▸ **THE PROBLEM**
From the listing below, how many lines hold the word "step"? Write only the number.

▬▬▬

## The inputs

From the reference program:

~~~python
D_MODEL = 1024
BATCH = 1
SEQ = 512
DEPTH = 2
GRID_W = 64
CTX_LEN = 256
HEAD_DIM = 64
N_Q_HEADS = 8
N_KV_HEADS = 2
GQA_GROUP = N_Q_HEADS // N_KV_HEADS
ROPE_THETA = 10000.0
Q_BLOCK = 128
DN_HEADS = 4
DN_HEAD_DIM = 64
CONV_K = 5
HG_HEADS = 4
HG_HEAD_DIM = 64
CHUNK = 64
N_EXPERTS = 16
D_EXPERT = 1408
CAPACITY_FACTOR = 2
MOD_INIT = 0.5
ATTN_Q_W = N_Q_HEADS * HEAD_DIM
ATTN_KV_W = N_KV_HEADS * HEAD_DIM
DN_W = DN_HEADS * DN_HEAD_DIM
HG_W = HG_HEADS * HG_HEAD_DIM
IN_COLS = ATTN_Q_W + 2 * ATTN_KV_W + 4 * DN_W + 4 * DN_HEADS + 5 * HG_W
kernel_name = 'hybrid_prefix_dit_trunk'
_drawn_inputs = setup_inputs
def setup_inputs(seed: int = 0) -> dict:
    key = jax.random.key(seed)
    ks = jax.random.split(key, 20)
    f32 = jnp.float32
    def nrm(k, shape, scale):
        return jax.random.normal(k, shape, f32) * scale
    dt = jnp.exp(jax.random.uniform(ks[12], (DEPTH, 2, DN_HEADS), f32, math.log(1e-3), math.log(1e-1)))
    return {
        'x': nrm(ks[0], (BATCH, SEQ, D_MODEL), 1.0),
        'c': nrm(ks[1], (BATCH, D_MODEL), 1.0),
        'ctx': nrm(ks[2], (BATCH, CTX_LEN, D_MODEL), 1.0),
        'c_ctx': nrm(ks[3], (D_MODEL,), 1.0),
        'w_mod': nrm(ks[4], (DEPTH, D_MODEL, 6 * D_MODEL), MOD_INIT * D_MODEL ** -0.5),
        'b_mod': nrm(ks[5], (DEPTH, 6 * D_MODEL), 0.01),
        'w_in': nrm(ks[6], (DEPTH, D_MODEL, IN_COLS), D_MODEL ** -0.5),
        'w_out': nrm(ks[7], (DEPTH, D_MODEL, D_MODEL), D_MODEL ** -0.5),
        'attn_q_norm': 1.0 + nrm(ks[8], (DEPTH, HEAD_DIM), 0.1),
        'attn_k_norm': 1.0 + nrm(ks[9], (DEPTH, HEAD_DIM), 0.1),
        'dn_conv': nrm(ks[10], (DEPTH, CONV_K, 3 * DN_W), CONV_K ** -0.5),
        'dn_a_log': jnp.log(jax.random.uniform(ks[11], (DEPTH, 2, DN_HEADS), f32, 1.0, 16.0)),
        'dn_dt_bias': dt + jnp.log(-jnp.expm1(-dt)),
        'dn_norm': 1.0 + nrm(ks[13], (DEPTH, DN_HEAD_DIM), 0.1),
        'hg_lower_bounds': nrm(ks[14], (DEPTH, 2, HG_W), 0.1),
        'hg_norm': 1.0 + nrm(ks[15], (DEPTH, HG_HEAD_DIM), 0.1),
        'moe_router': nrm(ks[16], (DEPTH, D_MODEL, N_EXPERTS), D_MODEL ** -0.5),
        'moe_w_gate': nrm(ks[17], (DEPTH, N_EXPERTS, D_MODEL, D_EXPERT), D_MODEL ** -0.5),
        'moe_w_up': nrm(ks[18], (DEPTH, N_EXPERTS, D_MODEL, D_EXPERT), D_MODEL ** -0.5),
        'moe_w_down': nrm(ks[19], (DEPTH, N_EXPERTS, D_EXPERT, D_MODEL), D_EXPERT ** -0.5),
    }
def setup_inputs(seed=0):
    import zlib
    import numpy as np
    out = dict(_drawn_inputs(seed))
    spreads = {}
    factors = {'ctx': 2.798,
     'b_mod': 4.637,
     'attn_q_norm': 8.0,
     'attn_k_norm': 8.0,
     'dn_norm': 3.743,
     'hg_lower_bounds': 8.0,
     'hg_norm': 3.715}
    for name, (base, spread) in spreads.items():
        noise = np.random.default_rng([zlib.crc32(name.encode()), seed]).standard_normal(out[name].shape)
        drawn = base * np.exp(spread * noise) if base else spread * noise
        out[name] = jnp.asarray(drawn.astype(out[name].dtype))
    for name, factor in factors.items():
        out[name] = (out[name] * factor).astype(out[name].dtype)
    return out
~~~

▬▬▬

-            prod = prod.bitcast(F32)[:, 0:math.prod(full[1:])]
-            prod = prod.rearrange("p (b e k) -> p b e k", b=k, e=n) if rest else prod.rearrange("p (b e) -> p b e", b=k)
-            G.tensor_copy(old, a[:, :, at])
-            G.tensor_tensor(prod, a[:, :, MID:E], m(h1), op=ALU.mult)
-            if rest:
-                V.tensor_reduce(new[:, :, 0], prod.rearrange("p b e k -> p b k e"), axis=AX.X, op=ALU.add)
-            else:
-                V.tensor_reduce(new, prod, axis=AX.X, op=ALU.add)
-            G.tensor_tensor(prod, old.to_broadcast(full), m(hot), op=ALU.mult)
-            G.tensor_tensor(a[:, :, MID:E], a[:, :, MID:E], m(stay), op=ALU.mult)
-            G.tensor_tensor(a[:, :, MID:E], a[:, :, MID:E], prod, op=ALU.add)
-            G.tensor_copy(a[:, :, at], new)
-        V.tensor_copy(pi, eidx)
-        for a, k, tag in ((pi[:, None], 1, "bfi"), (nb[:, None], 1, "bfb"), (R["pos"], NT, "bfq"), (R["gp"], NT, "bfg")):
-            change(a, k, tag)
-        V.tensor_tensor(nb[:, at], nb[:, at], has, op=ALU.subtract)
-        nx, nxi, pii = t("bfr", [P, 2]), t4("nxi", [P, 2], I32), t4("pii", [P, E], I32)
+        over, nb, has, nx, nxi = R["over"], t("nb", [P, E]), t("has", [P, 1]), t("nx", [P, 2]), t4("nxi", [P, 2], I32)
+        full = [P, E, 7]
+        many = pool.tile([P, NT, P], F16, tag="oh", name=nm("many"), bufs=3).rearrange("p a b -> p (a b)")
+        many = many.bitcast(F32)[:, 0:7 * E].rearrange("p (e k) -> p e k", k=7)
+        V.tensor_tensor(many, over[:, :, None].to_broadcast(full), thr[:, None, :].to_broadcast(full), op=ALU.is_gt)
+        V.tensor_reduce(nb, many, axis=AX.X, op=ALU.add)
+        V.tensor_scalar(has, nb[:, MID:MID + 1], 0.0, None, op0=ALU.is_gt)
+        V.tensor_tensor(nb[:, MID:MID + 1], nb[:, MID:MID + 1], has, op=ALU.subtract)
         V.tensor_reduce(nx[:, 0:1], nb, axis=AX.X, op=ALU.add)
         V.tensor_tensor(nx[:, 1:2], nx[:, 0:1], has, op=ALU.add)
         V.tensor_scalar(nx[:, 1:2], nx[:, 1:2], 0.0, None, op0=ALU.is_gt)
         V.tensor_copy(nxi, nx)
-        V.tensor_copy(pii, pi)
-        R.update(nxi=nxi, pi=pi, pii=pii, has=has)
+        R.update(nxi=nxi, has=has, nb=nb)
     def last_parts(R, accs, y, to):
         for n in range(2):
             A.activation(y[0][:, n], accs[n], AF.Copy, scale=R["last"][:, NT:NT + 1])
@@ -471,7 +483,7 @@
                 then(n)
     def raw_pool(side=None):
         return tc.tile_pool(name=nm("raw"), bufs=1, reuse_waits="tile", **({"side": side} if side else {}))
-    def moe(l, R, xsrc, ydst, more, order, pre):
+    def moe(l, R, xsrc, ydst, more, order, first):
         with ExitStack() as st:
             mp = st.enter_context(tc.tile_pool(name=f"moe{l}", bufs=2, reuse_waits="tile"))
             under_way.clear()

▬▬▬

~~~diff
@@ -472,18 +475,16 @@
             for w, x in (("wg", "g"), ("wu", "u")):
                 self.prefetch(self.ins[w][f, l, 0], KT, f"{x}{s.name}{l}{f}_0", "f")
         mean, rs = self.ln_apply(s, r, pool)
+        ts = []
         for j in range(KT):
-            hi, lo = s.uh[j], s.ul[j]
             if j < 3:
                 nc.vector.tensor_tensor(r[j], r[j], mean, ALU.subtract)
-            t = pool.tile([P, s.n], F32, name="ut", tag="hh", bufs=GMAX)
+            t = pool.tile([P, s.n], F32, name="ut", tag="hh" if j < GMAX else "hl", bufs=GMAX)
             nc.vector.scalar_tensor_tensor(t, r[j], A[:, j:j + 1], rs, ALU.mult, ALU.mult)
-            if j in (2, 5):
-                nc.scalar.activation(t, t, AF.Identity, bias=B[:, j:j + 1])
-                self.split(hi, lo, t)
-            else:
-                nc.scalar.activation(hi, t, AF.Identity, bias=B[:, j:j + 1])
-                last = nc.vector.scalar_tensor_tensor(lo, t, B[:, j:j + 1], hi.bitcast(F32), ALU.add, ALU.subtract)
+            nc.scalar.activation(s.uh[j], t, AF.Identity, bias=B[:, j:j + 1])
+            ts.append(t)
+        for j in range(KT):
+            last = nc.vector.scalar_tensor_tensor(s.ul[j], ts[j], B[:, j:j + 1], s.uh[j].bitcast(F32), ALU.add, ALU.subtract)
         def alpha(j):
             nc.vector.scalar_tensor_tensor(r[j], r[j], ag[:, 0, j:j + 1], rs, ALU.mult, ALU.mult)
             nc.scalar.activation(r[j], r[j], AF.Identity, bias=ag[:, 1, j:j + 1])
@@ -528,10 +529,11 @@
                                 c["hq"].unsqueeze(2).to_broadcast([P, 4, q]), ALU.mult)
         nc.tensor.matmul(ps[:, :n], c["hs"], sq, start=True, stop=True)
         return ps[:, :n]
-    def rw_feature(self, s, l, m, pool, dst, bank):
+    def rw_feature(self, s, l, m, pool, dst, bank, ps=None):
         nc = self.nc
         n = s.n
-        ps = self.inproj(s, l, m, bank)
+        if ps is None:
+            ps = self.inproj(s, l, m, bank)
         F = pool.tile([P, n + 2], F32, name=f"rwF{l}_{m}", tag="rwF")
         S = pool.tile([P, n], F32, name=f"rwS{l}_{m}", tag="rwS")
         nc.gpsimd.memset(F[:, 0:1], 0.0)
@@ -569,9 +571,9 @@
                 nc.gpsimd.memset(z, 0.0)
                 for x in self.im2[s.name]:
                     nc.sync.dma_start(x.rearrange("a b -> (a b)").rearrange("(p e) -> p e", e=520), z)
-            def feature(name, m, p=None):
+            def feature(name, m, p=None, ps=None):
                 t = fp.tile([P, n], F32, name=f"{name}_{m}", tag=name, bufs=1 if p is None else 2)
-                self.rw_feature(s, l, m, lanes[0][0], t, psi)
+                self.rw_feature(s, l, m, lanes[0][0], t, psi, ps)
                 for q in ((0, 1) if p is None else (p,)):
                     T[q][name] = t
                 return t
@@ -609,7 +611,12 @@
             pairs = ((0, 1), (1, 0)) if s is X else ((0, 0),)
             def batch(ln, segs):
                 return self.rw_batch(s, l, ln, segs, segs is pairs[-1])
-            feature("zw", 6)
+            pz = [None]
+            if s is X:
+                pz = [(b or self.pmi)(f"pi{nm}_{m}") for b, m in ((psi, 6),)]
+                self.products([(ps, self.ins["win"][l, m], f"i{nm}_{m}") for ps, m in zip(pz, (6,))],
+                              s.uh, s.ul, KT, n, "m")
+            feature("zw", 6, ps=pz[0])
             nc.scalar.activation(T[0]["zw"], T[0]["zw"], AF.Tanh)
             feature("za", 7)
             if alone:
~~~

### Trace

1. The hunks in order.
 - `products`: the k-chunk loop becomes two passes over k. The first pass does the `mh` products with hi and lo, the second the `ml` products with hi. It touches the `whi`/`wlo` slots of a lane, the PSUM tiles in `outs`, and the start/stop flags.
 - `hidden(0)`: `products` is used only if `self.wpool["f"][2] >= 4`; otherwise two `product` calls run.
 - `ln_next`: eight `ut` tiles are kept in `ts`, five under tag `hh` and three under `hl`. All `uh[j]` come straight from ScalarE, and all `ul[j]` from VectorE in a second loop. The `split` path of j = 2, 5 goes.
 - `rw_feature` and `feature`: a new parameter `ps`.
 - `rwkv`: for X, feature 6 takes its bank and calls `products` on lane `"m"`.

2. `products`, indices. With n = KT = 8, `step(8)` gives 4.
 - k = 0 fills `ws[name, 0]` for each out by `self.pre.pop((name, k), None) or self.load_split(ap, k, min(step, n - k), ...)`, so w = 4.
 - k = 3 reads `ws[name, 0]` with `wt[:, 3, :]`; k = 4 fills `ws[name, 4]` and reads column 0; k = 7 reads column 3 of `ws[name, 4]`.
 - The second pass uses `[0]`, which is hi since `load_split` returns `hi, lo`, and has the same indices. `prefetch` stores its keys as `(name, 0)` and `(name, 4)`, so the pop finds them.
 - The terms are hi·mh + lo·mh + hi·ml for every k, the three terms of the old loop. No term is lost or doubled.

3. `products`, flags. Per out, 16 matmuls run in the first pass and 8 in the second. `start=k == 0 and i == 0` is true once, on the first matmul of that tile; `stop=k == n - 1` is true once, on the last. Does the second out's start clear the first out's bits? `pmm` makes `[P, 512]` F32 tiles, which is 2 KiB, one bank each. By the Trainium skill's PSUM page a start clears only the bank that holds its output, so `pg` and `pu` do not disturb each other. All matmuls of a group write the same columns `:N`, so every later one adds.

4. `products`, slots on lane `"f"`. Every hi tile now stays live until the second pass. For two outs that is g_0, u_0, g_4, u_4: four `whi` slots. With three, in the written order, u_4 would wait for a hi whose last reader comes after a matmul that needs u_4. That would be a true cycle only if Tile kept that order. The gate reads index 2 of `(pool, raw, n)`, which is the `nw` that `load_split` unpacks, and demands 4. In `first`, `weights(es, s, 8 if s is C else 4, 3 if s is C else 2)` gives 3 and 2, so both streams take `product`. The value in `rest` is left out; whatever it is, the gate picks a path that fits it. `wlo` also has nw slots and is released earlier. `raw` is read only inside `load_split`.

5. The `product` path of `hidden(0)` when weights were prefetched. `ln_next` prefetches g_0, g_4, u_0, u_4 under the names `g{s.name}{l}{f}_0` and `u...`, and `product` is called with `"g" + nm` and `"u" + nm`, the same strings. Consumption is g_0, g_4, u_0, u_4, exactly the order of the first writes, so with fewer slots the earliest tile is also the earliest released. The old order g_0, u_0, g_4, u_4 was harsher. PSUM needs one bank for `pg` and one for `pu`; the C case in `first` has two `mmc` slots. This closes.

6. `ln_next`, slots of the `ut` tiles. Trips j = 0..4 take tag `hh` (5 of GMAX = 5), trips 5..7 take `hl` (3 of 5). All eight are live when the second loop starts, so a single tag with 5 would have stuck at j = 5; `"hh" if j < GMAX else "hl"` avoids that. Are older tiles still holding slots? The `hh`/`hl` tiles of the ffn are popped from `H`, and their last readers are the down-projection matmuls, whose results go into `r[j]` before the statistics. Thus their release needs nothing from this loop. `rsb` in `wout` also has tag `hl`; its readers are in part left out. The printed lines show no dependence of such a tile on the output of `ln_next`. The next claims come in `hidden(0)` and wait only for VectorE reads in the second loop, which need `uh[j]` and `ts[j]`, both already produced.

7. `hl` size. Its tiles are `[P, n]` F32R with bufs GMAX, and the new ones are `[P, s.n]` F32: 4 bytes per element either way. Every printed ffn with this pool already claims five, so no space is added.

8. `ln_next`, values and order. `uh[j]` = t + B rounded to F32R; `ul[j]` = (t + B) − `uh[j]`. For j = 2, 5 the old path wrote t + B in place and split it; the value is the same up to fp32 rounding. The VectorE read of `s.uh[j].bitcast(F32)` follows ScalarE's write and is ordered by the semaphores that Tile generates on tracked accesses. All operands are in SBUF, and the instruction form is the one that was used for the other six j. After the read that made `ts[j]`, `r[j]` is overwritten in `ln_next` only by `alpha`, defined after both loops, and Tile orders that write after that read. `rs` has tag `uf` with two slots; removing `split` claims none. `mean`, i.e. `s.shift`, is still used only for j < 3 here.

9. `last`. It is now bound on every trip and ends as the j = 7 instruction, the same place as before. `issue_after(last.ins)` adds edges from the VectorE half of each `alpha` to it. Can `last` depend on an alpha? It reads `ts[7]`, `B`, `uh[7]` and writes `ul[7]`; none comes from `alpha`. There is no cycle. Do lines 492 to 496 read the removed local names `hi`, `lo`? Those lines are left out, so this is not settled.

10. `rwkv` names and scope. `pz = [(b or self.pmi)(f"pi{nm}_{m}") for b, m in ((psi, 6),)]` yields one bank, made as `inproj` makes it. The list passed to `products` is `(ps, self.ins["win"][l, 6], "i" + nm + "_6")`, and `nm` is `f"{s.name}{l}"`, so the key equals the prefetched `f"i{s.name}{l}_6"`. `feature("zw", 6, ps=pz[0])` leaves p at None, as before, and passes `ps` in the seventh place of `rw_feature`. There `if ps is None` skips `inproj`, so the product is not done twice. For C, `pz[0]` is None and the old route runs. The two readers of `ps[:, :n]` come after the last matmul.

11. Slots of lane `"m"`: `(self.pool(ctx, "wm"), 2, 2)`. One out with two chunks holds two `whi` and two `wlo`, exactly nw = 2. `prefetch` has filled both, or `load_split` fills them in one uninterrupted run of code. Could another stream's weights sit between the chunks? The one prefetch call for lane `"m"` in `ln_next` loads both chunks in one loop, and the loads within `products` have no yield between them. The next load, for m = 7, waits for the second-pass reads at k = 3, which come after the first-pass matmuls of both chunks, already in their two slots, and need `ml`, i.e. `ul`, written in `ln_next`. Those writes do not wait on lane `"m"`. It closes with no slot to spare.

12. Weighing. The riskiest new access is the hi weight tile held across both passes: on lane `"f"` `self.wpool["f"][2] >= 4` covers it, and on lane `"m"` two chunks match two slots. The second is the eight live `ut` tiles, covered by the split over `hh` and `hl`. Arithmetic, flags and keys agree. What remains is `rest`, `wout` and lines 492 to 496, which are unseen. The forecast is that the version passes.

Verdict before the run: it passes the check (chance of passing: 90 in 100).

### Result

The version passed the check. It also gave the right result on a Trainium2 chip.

▬▬▬

▸ **RESULT OF THE EXERCISE**
2